╭──

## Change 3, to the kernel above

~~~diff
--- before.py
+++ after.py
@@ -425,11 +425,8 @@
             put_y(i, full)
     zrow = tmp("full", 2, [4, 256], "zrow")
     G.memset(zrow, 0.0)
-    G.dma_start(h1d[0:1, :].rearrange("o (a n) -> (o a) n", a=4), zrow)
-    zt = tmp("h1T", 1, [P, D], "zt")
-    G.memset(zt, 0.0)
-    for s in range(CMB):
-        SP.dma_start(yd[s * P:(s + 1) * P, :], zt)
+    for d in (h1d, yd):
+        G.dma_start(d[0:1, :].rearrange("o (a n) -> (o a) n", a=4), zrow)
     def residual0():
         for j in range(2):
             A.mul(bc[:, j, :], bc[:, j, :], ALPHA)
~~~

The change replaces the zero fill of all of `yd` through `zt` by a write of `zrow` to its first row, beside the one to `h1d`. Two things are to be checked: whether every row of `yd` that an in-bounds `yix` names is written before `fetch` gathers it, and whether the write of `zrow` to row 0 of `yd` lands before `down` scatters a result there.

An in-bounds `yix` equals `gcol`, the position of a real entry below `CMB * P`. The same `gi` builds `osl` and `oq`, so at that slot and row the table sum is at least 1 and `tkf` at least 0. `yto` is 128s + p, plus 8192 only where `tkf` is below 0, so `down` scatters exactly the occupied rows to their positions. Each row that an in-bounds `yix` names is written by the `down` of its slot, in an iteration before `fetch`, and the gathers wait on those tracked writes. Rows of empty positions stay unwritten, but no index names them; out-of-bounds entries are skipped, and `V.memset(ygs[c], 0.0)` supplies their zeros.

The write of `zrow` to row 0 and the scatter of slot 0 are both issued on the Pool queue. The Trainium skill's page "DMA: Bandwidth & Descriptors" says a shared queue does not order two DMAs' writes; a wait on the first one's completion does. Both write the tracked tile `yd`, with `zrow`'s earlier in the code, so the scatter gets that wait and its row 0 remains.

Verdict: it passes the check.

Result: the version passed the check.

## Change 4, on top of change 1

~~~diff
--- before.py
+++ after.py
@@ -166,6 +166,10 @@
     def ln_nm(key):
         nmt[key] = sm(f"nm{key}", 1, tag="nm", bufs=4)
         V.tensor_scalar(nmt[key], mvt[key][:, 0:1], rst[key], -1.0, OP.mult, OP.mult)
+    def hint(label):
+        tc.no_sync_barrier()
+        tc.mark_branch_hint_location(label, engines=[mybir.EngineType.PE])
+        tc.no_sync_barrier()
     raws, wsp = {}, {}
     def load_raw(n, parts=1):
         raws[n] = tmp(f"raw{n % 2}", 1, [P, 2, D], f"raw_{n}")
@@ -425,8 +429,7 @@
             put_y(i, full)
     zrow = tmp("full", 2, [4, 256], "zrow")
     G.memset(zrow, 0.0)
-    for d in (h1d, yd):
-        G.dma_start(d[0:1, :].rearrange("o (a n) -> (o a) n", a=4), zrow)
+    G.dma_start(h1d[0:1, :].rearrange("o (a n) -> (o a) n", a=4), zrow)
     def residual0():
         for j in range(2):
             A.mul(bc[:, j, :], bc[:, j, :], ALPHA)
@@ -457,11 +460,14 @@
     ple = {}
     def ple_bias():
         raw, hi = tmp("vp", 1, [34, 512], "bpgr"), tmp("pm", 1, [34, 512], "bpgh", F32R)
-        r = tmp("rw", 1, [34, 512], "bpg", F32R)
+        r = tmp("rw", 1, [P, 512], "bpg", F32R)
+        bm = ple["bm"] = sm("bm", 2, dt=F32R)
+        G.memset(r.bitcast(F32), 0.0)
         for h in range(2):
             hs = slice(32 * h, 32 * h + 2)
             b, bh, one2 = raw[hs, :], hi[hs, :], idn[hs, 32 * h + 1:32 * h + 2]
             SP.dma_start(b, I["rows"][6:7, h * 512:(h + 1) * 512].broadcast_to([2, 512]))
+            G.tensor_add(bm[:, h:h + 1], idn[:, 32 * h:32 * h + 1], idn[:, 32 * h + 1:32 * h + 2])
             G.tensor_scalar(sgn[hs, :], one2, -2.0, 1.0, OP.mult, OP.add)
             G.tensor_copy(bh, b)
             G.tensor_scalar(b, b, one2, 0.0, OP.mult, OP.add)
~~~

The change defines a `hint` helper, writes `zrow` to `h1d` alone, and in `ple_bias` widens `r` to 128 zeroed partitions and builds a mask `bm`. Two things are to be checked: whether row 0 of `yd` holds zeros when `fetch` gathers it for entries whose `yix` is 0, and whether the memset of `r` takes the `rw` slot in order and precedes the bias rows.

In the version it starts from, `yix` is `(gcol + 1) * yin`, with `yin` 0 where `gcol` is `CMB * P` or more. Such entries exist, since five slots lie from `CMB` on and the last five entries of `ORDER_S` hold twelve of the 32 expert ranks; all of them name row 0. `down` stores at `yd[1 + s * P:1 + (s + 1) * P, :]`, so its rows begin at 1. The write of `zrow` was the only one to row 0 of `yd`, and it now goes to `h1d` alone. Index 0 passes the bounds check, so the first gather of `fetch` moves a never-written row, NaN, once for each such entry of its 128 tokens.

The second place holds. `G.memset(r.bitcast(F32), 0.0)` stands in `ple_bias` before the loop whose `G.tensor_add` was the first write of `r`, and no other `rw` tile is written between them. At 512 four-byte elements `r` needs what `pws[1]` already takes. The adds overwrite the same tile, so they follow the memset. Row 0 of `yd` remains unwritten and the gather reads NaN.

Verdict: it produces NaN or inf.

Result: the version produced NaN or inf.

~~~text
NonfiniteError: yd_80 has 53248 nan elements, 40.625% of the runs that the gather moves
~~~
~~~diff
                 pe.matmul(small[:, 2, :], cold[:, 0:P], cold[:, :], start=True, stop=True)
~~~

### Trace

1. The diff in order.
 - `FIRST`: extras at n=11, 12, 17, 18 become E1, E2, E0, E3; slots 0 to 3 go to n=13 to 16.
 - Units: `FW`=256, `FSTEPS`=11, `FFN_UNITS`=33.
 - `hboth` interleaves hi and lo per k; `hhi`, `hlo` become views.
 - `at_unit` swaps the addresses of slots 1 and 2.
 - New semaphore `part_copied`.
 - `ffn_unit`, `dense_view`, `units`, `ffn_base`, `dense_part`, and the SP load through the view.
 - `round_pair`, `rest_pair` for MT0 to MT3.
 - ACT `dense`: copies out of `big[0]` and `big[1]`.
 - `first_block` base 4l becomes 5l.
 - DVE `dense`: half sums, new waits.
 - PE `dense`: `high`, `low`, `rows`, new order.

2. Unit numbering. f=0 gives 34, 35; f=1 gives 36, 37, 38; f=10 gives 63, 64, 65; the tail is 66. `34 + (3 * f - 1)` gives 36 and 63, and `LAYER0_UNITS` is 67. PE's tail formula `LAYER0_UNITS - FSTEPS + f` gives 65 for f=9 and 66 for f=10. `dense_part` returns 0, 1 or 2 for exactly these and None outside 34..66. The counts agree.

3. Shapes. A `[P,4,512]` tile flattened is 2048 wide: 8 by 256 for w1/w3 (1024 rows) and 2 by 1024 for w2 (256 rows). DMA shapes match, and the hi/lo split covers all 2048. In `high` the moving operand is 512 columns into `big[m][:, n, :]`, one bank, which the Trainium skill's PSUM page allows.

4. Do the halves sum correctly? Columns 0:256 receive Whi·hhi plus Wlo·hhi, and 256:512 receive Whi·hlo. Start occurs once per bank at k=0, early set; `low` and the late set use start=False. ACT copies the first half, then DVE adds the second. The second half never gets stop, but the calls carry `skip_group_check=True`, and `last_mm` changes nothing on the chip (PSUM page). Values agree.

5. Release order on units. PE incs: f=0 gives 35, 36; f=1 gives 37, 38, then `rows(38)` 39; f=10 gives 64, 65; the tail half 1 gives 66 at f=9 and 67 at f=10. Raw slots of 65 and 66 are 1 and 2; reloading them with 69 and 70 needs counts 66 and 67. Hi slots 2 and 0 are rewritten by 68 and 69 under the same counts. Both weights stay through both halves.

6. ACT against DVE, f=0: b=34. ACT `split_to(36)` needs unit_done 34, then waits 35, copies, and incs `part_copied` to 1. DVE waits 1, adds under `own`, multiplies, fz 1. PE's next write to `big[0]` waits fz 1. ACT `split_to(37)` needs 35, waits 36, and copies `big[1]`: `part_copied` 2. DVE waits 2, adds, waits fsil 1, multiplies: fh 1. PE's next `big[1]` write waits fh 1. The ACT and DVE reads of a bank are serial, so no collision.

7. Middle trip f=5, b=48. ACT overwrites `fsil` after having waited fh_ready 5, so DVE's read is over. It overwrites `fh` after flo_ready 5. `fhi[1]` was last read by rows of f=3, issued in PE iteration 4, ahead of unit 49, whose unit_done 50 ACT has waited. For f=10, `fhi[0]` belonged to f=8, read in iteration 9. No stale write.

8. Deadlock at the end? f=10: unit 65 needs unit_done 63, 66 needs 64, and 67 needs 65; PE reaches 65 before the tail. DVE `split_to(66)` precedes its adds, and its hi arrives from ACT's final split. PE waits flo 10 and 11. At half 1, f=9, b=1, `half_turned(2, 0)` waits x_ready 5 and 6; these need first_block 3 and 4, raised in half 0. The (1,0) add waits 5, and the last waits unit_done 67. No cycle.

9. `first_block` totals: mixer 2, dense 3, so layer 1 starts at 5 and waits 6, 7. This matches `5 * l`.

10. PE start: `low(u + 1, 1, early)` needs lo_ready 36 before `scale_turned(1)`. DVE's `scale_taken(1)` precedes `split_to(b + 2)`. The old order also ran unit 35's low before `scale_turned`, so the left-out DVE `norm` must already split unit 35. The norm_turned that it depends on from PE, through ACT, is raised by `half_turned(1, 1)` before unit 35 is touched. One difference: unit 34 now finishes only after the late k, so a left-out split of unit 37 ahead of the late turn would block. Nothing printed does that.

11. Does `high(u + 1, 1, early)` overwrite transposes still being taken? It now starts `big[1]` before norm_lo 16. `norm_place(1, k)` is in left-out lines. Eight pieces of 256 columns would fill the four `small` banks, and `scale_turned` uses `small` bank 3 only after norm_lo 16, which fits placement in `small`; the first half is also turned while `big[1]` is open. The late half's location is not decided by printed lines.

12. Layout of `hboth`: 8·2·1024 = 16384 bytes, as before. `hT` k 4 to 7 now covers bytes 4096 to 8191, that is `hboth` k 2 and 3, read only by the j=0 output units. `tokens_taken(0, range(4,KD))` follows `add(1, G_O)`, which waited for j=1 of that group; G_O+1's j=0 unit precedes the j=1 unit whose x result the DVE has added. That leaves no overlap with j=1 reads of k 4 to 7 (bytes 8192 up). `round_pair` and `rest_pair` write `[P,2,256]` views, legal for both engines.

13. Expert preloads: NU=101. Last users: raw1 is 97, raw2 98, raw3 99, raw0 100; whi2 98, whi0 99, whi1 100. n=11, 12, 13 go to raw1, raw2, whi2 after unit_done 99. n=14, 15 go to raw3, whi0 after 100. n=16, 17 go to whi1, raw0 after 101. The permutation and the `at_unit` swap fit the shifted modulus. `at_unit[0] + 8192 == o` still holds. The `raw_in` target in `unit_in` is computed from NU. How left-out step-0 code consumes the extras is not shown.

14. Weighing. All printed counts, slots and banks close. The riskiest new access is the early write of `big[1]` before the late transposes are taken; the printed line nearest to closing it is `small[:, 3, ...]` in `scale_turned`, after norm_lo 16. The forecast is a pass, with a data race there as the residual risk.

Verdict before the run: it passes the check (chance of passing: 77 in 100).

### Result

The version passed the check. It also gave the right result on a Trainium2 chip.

╰──

▸ What you should do
Reproduce, character for character, only the lines of the preceding data that start at the line with "7. Middle trip" and end at the line with "mixer 2, dense", both included.

▸ Response to the task
7. Middle trip f=5, b=48. ACT overwrites `fsil` after having waited fh_ready 5, so DVE's read is over. It overwrites `fh` after flo_ready 5. `fhi[1]` was last read by rows of f=3, issued in PE iteration 4, ahead of unit 49, whose unit_done 50 ACT has waited. For f=10, `fhi[0]` belonged to f=8, read in iteration 9. No stale write.

8. Deadlock at the end? f=10: unit 65 needs unit_done 63, 66 needs 64, and 67 needs 65; PE reaches 65 before the tail. DVE `split_to(66)` precedes its adds, and its hi arrives from ACT's final split. PE waits flo 10 and 11. At half 1, f=9, b=1, `half_turned(2, 0)` waits x_ready 5 and 6; these need first_block 3 and 4, raised in half 0. The (1,0) add waits 5, and the last waits unit_done 67. No cycle.

9. `first_block` totals: mixer 2, dense 3, so layer 1 starts at 5 and waits 6, 7. This matches `5 * l`.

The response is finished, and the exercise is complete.